→ **Exercise instructions**
Scan the records below, and wherever a line has the word "mods", pull it out.
Dataset entries: Begin
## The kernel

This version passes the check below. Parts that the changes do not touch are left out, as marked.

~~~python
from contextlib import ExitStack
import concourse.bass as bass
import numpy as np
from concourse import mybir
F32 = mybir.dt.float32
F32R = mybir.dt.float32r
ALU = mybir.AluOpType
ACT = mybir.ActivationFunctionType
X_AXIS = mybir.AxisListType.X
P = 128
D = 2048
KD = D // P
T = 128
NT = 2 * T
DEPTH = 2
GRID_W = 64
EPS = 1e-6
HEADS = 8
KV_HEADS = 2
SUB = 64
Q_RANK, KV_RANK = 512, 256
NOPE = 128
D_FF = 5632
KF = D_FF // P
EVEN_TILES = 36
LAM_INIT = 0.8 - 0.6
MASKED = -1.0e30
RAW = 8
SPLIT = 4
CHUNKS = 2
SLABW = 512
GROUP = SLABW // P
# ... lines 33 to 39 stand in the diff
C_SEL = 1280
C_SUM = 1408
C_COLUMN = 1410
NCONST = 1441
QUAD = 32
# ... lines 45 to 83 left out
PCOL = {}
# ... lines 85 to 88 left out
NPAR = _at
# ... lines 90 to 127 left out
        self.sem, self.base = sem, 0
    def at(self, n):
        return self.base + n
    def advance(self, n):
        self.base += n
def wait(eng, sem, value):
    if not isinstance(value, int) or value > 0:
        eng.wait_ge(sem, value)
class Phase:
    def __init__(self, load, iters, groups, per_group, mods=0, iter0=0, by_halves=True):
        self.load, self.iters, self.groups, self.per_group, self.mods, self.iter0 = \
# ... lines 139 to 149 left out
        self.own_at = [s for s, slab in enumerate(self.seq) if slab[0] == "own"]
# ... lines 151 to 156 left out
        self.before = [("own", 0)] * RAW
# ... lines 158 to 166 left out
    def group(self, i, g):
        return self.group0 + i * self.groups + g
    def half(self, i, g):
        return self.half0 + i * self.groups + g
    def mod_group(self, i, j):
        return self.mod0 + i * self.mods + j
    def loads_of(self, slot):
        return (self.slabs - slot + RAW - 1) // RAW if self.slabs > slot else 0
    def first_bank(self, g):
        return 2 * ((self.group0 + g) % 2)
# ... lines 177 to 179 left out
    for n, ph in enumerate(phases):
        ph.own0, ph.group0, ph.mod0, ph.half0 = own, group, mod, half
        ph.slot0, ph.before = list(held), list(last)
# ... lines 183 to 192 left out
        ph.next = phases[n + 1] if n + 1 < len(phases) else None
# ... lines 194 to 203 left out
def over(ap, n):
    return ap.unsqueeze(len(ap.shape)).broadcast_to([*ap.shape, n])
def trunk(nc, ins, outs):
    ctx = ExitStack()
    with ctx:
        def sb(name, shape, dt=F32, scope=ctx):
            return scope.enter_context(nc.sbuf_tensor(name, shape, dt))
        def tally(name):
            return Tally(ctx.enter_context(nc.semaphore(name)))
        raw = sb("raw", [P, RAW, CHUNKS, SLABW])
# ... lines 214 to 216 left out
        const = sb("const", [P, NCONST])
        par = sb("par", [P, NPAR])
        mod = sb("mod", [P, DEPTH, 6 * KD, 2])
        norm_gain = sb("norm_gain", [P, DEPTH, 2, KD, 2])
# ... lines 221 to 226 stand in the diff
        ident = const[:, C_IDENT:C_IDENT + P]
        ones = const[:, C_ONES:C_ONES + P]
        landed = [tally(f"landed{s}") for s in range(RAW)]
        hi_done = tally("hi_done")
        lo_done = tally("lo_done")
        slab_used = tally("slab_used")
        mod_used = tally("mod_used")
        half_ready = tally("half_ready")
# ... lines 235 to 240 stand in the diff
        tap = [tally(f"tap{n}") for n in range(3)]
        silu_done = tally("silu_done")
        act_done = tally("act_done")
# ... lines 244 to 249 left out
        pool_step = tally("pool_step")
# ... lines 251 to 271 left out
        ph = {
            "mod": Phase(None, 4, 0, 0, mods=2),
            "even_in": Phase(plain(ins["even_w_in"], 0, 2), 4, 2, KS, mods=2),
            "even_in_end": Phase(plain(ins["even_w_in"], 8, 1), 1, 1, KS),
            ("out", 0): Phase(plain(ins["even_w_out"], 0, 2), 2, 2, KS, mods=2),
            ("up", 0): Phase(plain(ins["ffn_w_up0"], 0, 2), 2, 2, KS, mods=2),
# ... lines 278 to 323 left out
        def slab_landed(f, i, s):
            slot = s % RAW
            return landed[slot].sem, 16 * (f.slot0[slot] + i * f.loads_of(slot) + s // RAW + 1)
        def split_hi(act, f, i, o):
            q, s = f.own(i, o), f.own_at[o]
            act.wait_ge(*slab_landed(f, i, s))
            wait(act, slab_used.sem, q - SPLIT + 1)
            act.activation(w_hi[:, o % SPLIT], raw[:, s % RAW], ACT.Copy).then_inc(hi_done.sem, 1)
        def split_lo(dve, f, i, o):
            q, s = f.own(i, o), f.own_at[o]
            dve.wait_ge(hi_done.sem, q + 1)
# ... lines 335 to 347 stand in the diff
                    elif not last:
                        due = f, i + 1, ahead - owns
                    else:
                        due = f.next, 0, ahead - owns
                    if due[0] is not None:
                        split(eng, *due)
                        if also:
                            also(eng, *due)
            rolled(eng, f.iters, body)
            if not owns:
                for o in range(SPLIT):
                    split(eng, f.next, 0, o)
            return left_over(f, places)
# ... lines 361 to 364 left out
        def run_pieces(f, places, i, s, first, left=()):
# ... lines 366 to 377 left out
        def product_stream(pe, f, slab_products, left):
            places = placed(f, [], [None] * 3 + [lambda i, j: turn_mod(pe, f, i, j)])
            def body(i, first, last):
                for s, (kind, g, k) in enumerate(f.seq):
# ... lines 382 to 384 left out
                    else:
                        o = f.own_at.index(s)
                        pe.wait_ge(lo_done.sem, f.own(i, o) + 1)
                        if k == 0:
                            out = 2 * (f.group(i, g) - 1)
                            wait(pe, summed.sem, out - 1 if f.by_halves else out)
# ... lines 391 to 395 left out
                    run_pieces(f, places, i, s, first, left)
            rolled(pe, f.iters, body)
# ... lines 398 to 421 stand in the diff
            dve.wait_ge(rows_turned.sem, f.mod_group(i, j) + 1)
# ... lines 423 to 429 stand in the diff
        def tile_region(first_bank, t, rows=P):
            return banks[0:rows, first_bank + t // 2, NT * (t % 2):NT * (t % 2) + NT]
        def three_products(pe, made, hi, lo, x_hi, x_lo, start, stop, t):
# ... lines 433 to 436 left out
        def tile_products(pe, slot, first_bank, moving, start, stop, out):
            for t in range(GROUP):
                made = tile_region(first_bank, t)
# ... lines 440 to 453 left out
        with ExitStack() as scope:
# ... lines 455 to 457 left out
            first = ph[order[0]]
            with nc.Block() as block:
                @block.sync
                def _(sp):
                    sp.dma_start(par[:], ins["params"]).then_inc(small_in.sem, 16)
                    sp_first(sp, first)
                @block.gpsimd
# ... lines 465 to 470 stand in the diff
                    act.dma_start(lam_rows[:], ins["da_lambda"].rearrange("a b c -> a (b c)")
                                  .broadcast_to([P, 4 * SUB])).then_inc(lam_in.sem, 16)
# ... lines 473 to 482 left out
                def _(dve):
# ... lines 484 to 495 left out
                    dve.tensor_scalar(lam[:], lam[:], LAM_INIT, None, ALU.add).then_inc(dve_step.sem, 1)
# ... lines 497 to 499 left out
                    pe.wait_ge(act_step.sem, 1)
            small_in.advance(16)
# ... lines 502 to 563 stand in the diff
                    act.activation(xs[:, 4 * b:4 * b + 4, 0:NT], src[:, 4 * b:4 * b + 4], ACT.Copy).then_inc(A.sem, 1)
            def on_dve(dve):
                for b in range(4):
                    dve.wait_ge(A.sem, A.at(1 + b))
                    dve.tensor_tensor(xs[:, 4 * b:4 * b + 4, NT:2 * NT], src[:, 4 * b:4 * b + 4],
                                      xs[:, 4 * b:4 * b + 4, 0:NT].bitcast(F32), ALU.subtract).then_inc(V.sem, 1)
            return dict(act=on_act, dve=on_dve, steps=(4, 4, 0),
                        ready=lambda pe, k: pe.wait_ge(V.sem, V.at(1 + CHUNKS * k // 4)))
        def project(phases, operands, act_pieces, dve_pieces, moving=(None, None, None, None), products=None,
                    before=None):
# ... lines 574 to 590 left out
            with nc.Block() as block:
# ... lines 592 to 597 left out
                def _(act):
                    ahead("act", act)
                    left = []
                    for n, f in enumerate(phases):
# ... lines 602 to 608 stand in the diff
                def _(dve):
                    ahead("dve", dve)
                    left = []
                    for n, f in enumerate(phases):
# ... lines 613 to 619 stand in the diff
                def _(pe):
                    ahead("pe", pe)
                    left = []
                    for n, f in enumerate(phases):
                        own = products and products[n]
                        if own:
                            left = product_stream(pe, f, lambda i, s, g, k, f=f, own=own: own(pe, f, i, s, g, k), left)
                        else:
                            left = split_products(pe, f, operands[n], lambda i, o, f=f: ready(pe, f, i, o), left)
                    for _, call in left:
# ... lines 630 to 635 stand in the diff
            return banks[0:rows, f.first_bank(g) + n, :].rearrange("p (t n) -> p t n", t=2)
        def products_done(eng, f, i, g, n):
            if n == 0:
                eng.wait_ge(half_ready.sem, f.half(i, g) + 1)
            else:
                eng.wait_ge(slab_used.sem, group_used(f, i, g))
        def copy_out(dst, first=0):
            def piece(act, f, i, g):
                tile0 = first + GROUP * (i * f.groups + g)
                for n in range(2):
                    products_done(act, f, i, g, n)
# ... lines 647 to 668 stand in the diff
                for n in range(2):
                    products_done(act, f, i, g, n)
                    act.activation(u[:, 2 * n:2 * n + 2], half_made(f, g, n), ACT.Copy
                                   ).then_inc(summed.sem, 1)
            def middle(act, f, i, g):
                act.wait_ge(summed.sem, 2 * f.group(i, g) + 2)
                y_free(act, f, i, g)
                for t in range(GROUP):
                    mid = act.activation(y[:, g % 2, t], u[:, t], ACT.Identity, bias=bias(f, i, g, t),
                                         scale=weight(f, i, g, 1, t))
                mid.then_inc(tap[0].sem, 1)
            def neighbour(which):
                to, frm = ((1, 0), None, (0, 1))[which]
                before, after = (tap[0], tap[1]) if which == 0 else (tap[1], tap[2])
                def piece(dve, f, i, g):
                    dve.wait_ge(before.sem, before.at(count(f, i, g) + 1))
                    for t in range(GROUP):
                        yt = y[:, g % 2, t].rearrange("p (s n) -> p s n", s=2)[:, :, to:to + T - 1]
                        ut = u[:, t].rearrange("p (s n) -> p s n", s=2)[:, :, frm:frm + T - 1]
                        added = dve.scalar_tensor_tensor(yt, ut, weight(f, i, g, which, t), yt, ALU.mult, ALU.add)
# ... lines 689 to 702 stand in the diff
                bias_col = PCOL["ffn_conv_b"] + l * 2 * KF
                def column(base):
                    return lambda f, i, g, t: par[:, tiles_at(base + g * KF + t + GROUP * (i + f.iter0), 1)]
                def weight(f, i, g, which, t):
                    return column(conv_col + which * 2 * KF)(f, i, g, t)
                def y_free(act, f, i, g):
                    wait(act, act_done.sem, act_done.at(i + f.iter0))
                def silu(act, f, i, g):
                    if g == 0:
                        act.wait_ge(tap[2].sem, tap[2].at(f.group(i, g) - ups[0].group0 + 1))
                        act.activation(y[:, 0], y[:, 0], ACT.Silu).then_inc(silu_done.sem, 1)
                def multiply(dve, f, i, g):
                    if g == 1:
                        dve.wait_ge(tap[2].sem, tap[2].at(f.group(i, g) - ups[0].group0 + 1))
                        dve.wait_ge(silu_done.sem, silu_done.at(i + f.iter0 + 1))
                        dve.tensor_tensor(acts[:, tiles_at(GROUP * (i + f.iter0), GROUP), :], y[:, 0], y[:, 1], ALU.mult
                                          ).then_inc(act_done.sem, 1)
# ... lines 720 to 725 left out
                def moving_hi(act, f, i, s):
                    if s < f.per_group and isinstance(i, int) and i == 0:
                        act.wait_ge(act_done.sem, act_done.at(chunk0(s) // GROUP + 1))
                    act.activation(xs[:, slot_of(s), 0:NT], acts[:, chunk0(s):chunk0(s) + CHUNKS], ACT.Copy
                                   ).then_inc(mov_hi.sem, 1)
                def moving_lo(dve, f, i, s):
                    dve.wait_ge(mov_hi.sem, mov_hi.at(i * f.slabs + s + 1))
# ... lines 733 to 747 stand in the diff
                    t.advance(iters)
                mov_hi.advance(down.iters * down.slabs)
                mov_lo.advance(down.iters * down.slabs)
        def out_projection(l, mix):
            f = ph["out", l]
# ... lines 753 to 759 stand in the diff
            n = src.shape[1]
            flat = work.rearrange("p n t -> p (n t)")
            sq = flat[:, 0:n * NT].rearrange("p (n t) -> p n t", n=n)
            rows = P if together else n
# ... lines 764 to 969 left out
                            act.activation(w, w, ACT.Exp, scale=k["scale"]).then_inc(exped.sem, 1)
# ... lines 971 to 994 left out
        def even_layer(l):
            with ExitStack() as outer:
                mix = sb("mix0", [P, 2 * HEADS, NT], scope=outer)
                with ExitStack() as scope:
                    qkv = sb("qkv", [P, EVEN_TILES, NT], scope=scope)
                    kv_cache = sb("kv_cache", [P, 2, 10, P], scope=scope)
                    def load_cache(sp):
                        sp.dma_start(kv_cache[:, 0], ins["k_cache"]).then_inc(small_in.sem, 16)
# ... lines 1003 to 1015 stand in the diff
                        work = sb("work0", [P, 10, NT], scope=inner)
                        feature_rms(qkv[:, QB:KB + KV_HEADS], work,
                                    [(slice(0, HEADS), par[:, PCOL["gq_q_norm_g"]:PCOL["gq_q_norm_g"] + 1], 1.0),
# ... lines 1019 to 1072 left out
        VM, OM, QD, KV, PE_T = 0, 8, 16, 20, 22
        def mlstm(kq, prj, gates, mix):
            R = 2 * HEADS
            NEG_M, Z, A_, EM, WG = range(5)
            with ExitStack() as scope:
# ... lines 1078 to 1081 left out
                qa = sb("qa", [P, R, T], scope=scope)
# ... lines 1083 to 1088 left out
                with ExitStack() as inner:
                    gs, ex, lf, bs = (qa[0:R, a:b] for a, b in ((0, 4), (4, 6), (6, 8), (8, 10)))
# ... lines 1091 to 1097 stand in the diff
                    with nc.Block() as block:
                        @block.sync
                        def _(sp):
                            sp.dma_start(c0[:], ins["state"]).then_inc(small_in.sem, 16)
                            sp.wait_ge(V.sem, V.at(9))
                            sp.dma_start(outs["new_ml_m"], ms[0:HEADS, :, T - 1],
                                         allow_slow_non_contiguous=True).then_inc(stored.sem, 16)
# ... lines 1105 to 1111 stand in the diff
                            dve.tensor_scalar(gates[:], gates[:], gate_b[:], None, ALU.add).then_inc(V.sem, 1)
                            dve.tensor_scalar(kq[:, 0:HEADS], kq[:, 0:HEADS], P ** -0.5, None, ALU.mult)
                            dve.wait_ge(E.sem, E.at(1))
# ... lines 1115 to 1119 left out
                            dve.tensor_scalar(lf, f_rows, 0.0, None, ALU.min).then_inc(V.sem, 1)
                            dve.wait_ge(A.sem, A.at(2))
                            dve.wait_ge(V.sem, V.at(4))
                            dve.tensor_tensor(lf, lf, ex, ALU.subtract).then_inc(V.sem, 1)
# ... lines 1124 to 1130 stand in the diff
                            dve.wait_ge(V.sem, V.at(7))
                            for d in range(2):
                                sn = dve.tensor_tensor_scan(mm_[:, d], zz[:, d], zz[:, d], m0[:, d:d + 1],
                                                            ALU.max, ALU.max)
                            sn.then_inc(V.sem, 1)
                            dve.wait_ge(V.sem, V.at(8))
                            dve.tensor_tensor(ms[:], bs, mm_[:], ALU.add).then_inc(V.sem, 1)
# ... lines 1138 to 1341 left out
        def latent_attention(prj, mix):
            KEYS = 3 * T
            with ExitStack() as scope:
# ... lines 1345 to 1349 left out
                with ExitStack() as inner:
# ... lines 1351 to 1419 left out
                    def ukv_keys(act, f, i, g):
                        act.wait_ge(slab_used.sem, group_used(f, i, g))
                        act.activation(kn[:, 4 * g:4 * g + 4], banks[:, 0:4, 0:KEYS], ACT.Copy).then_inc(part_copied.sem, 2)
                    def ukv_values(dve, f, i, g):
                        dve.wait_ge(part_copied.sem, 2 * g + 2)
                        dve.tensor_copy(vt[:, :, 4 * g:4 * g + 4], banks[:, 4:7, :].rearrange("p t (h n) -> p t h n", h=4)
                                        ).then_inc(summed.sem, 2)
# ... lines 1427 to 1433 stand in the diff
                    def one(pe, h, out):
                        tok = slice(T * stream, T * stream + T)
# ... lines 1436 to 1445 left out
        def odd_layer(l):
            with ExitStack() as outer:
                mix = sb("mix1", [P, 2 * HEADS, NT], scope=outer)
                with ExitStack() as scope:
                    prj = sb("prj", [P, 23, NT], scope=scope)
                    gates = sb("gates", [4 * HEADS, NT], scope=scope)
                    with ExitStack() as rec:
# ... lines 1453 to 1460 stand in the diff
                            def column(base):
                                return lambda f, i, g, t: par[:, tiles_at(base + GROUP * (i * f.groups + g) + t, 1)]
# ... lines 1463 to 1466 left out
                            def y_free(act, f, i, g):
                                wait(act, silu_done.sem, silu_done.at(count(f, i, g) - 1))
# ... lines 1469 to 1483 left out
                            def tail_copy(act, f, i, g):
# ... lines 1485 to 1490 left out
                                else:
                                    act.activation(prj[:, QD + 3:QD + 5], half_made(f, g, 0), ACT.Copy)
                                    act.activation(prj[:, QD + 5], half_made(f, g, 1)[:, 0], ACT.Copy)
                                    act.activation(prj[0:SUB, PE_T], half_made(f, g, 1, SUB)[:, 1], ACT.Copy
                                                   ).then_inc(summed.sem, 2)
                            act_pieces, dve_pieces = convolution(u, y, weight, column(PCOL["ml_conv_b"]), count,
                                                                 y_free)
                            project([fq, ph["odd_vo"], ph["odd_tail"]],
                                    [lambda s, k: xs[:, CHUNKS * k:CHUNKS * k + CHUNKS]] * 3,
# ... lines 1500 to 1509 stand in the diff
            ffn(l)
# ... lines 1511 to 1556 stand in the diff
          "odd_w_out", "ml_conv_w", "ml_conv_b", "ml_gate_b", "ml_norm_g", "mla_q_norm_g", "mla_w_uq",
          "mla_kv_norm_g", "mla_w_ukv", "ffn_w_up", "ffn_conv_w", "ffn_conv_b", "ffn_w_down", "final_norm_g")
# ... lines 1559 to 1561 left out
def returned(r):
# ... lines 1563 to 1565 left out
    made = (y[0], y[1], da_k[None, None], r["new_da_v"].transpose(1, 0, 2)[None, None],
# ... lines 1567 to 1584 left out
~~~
Dataset entries: End
→ **Expected answer**
    def __init__(self, load, iters, groups, per_group, mods=0, iter0=0, by_halves=True):
        self.load, self.iters, self.groups, self.per_group, self.mods, self.iter0 = \
        return self.mod0 + i * self.mods + j
            "mod": Phase(None, 4, 0, 0, mods=2),
            "even_in": Phase(plain(ins["even_w_in"], 0, 2), 4, 2, KS, mods=2),
            ("out", 0): Phase(plain(ins["even_w_out"], 0, 2), 2, 2, KS, mods=2),
            ("up", 0): Phase(plain(ins["ffn_w_up0"], 0, 2), 2, 2, KS, mods=2),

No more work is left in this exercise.